## [About this exercise]
From the line below that contains "rg_w_x: bfloat16 [1, 8, 64, 64]" to the line that contains "s5_w_glu: bfloat16 [1, 512, 512]", repeat every line exactly, both ends included, and nothing else.

## [Material for this task]
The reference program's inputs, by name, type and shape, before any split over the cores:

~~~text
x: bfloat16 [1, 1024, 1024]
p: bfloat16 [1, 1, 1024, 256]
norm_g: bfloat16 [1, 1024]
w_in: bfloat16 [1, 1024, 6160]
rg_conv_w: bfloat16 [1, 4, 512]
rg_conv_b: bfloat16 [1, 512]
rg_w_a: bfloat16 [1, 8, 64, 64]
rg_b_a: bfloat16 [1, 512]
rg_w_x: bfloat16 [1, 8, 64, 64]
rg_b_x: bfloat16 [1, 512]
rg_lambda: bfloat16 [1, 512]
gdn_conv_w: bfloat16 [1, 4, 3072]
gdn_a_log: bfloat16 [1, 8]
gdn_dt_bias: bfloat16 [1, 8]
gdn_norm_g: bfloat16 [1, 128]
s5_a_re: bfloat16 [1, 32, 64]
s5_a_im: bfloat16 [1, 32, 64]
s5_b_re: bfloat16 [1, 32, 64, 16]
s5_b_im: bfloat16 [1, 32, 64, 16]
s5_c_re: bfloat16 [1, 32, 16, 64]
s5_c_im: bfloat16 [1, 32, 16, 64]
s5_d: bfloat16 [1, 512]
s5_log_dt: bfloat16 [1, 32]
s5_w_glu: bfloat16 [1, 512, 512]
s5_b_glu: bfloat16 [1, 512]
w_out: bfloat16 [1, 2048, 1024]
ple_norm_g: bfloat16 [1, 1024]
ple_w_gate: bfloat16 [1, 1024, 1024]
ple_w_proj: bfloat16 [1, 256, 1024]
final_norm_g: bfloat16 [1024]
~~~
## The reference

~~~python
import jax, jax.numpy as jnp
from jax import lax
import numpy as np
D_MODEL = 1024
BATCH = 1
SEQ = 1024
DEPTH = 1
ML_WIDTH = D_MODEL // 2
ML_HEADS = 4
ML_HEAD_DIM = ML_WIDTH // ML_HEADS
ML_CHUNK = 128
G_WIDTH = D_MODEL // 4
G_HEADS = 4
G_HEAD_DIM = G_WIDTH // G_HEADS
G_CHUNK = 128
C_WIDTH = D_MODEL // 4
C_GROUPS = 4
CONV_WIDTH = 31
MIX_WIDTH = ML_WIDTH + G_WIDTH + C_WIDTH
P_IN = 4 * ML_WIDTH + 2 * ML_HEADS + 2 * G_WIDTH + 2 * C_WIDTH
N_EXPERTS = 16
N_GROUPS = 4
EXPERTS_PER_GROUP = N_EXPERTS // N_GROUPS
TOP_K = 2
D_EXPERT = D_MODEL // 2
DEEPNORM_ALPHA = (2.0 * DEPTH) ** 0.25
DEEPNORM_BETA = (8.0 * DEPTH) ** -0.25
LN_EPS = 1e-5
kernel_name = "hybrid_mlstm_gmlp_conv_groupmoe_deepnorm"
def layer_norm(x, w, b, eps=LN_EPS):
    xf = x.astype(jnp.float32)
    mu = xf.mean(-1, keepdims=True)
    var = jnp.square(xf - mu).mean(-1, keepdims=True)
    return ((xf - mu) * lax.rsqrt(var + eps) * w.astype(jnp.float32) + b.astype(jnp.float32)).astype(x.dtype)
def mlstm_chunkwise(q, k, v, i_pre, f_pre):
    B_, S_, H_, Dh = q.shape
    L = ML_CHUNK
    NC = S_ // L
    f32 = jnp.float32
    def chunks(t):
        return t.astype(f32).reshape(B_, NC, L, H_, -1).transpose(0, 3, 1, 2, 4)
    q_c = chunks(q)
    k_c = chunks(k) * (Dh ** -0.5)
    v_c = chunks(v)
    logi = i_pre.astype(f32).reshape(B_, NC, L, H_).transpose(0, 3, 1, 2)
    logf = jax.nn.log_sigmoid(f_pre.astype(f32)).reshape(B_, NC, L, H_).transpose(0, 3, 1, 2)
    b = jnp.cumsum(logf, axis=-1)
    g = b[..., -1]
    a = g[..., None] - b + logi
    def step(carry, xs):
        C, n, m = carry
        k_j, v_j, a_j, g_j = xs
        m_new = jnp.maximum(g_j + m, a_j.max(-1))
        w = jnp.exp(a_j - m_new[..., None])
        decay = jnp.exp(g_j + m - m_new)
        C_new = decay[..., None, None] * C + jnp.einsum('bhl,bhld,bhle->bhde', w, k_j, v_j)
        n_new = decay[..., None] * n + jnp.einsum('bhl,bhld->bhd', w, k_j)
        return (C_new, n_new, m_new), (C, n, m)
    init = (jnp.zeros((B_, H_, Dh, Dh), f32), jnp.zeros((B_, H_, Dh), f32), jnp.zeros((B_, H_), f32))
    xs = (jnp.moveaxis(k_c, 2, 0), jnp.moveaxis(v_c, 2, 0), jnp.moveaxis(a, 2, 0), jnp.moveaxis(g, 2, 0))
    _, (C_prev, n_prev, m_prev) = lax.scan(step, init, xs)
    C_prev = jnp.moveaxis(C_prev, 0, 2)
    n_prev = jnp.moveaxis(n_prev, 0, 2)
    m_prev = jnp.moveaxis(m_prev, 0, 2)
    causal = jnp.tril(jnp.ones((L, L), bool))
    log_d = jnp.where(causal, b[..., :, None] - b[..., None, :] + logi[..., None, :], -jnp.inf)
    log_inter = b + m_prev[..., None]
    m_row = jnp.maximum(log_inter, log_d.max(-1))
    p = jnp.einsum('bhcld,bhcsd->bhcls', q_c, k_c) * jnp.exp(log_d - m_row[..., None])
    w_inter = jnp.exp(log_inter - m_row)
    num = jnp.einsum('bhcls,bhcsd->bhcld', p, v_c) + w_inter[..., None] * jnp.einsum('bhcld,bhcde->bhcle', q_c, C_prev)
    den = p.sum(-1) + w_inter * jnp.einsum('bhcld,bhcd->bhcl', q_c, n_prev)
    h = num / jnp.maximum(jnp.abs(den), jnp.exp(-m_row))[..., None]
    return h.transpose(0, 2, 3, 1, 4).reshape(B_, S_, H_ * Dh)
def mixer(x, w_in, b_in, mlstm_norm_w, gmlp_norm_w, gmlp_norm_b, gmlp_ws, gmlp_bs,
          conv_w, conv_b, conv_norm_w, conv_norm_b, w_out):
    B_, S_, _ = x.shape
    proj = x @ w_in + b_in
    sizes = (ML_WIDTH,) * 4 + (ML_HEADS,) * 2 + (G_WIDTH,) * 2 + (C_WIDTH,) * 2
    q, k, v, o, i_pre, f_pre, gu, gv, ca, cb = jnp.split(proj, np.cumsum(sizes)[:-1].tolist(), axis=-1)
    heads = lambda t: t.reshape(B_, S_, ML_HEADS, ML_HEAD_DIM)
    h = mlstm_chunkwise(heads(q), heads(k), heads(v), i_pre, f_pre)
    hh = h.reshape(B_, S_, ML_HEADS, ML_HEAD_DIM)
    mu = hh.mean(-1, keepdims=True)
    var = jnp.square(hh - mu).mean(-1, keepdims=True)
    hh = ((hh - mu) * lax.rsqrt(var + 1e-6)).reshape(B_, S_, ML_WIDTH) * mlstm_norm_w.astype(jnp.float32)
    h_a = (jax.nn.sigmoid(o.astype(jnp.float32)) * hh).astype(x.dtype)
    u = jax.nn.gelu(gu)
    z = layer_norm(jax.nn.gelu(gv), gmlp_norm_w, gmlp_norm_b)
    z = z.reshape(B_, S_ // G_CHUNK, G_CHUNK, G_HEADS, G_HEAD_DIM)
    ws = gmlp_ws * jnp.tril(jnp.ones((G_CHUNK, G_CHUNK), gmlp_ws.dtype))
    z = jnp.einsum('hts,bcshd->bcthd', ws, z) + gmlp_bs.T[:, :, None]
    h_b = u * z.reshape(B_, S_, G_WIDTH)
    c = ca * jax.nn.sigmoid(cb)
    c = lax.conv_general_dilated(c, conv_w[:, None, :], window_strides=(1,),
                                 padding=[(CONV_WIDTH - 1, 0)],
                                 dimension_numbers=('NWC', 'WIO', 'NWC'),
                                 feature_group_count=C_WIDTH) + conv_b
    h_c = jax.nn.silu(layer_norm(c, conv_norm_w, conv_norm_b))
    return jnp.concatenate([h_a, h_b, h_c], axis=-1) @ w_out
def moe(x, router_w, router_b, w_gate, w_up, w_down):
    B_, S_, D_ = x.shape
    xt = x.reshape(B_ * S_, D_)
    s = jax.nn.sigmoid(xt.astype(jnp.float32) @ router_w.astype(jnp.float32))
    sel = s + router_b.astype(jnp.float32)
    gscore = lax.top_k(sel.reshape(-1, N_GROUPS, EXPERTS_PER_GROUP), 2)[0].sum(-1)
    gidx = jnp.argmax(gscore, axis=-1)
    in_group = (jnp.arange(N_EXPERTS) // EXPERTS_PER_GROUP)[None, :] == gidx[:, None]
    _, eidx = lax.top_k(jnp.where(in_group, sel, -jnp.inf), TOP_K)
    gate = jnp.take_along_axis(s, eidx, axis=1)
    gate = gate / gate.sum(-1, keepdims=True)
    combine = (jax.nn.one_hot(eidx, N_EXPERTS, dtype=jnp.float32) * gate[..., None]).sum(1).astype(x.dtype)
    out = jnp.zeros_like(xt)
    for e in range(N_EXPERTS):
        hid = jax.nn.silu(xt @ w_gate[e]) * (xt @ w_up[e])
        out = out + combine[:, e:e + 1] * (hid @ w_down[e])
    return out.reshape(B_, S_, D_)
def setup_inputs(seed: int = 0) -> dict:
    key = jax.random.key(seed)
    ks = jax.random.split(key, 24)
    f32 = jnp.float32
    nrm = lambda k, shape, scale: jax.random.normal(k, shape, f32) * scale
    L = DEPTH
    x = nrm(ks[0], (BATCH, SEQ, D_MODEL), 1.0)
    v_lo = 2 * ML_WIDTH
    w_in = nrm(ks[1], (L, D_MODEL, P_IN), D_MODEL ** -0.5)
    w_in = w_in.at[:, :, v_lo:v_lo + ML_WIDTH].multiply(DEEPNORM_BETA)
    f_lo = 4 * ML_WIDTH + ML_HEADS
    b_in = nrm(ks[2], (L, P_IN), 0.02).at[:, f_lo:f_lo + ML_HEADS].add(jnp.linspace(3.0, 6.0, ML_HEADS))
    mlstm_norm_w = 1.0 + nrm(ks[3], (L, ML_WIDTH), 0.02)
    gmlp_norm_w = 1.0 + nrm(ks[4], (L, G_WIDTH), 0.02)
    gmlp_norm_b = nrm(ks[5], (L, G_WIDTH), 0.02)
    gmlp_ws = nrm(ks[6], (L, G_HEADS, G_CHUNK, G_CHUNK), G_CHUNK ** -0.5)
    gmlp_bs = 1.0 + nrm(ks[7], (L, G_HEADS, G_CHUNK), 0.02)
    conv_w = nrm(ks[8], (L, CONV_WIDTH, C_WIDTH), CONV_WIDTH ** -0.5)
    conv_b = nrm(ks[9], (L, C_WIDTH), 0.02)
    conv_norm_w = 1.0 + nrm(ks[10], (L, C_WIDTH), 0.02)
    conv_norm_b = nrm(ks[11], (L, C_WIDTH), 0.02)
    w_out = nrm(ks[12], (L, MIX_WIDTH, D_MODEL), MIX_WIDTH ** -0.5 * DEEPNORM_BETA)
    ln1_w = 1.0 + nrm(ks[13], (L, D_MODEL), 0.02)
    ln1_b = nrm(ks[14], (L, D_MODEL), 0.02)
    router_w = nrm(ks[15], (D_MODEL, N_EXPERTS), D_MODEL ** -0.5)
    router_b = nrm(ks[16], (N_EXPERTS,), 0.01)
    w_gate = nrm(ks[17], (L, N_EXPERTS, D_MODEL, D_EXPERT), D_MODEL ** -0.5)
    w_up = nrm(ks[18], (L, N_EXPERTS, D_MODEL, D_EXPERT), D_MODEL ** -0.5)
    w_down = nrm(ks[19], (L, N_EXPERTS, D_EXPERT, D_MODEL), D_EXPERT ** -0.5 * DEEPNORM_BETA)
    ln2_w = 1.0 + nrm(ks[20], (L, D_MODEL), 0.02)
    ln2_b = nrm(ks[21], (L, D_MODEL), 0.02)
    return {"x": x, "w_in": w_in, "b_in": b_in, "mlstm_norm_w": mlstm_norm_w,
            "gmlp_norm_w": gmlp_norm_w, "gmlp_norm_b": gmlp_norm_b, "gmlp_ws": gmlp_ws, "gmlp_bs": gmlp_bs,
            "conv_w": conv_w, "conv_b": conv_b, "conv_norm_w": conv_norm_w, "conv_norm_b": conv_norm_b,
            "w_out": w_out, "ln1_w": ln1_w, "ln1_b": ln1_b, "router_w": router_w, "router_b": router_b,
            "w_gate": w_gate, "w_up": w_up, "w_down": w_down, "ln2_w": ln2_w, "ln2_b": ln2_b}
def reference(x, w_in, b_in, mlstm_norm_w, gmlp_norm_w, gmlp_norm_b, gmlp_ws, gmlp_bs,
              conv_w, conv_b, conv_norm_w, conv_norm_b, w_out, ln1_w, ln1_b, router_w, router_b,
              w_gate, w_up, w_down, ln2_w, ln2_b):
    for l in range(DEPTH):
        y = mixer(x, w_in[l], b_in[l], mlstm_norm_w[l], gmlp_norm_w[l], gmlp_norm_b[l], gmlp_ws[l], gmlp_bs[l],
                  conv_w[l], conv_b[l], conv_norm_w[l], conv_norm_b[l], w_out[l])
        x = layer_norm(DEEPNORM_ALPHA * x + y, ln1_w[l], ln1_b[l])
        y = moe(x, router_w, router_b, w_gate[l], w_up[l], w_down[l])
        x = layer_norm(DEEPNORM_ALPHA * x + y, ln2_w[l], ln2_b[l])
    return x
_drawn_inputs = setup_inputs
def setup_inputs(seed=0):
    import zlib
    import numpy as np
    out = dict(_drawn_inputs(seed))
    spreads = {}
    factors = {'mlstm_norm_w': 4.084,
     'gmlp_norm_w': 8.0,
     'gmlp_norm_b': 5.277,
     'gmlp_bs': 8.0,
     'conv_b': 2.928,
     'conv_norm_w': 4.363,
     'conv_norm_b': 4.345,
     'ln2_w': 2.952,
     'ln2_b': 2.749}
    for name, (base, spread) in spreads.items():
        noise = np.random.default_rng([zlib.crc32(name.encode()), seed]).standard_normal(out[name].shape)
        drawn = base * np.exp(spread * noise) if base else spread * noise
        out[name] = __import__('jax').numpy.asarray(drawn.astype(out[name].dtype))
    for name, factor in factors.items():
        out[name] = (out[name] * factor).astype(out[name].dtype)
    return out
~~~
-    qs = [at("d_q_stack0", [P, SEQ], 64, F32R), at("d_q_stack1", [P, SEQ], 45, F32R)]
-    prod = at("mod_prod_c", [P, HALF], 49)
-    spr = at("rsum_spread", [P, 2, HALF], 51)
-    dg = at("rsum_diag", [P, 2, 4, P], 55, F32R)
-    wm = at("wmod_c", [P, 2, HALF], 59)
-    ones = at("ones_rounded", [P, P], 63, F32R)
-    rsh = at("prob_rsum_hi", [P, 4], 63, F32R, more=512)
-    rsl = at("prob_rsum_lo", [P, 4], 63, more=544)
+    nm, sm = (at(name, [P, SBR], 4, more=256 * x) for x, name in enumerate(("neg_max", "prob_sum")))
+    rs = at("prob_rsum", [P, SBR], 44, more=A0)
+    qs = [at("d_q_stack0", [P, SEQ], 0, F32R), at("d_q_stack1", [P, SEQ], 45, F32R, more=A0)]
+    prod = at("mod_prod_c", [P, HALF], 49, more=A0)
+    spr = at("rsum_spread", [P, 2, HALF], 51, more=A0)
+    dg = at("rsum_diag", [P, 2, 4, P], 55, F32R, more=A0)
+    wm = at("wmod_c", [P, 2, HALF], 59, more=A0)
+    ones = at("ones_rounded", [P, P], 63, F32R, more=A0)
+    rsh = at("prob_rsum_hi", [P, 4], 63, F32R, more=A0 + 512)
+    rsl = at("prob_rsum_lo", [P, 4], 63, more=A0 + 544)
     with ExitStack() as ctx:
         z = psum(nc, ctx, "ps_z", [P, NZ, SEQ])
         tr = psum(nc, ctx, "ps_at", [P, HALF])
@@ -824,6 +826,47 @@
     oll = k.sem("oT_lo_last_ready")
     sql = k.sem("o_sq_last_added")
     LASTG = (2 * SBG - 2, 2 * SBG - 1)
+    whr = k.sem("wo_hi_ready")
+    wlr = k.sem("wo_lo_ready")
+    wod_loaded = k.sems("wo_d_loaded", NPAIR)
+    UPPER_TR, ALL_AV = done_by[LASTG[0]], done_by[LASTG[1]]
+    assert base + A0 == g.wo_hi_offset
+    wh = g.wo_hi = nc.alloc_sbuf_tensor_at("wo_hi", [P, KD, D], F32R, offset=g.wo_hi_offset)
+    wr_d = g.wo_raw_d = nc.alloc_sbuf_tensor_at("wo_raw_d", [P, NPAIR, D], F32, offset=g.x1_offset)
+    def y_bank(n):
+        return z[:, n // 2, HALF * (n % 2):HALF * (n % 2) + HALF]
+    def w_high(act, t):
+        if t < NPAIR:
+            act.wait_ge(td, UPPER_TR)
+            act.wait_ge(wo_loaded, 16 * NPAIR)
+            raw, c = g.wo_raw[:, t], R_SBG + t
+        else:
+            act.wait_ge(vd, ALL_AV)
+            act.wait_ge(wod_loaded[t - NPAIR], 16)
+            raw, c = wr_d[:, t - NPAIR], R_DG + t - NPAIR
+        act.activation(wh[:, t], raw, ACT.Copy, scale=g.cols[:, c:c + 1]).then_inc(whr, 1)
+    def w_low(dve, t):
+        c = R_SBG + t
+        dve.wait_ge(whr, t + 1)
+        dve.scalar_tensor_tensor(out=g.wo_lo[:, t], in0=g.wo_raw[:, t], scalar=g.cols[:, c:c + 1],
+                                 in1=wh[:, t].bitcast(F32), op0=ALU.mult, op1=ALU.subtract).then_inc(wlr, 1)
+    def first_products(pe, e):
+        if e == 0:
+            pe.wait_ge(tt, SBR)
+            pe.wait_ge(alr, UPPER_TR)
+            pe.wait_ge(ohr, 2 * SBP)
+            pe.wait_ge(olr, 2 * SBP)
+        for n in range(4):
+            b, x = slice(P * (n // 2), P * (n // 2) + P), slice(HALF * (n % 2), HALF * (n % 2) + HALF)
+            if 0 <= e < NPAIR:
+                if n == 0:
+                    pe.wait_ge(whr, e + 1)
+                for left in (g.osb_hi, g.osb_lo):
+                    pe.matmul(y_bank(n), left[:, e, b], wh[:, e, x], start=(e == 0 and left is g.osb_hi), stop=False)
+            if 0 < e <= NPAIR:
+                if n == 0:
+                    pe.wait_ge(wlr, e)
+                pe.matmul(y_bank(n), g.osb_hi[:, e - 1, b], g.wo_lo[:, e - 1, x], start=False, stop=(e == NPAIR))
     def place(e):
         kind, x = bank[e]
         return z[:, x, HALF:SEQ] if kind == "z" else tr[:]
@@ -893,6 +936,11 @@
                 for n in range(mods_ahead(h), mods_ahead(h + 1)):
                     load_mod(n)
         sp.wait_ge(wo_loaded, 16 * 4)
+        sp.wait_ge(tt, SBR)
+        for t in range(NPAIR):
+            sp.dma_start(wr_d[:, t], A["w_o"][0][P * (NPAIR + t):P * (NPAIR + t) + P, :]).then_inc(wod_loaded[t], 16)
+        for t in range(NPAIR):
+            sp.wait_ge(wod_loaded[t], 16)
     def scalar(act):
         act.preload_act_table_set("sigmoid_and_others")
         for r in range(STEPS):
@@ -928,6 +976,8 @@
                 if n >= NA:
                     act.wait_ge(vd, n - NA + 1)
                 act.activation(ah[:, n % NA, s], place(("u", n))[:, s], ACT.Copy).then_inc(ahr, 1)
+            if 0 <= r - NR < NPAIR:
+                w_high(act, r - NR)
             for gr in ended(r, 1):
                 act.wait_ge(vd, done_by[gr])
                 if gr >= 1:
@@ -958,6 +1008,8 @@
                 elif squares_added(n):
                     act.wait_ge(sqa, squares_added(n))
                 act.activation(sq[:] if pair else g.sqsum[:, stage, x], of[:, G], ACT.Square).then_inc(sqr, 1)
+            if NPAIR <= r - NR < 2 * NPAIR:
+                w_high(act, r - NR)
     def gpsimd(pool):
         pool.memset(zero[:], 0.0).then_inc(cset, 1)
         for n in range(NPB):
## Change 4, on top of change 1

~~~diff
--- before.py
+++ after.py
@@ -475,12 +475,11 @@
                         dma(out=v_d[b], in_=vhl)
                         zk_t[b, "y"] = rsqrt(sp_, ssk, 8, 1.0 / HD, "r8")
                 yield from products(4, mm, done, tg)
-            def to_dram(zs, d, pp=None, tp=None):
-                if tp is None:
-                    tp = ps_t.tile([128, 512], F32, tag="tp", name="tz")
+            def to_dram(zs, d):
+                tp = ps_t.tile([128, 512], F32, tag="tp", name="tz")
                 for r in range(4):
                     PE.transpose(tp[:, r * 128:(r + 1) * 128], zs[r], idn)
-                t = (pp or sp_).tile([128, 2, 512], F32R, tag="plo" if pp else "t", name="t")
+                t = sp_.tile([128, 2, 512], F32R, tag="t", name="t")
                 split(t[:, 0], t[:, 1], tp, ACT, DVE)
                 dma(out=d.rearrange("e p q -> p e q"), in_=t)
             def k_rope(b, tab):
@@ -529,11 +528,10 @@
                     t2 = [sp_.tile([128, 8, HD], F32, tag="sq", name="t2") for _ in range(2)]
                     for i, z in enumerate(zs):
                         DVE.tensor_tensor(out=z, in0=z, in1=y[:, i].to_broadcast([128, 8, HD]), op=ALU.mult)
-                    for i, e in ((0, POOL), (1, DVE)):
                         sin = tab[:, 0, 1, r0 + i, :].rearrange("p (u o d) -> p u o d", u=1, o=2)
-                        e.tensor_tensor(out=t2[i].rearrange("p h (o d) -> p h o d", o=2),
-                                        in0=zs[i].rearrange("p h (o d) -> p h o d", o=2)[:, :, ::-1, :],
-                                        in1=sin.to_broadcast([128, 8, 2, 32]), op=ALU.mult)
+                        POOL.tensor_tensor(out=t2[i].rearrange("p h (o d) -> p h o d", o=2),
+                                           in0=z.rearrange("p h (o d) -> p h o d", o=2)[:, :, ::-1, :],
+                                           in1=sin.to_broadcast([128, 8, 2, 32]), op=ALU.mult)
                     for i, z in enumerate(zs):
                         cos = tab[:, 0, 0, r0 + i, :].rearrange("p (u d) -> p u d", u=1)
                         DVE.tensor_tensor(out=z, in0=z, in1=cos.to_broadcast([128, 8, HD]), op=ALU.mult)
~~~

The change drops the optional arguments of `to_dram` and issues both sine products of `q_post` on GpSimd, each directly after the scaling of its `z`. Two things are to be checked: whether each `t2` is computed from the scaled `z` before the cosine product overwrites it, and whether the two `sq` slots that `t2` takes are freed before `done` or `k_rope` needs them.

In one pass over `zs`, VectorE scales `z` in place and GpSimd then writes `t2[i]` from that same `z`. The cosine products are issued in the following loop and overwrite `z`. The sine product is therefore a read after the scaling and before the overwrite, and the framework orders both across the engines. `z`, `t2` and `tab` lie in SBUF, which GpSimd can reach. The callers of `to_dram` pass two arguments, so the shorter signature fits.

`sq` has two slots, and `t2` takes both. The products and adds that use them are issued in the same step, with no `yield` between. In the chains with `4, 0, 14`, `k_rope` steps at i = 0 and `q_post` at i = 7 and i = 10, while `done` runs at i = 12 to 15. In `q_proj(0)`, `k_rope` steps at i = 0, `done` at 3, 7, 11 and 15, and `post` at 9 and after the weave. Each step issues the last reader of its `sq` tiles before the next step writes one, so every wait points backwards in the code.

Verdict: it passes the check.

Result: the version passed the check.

## [The answer]
rg_w_x: bfloat16 [1, 8, 64, 64]
rg_b_x: bfloat16 [1, 512]
rg_lambda: bfloat16 [1, 512]
gdn_conv_w: bfloat16 [1, 4, 3072]
gdn_a_log: bfloat16 [1, 8]
gdn_dt_bias: bfloat16 [1, 8]
gdn_norm_g: bfloat16 [1, 128]
s5_a_re: bfloat16 [1, 32, 64]
s5_a_im: bfloat16 [1, 32, 64]
s5_b_re: bfloat16 [1, 32, 64, 16]
s5_b_im: bfloat16 [1, 32, 64, 16]
s5_c_re: bfloat16 [1, 32, 16, 64]
s5_c_im: bfloat16 [1, 32, 16, 64]
s5_d: bfloat16 [1, 512]
s5_log_dt: bfloat16 [1, 32]
s5_w_glu: bfloat16 [1, 512, 512]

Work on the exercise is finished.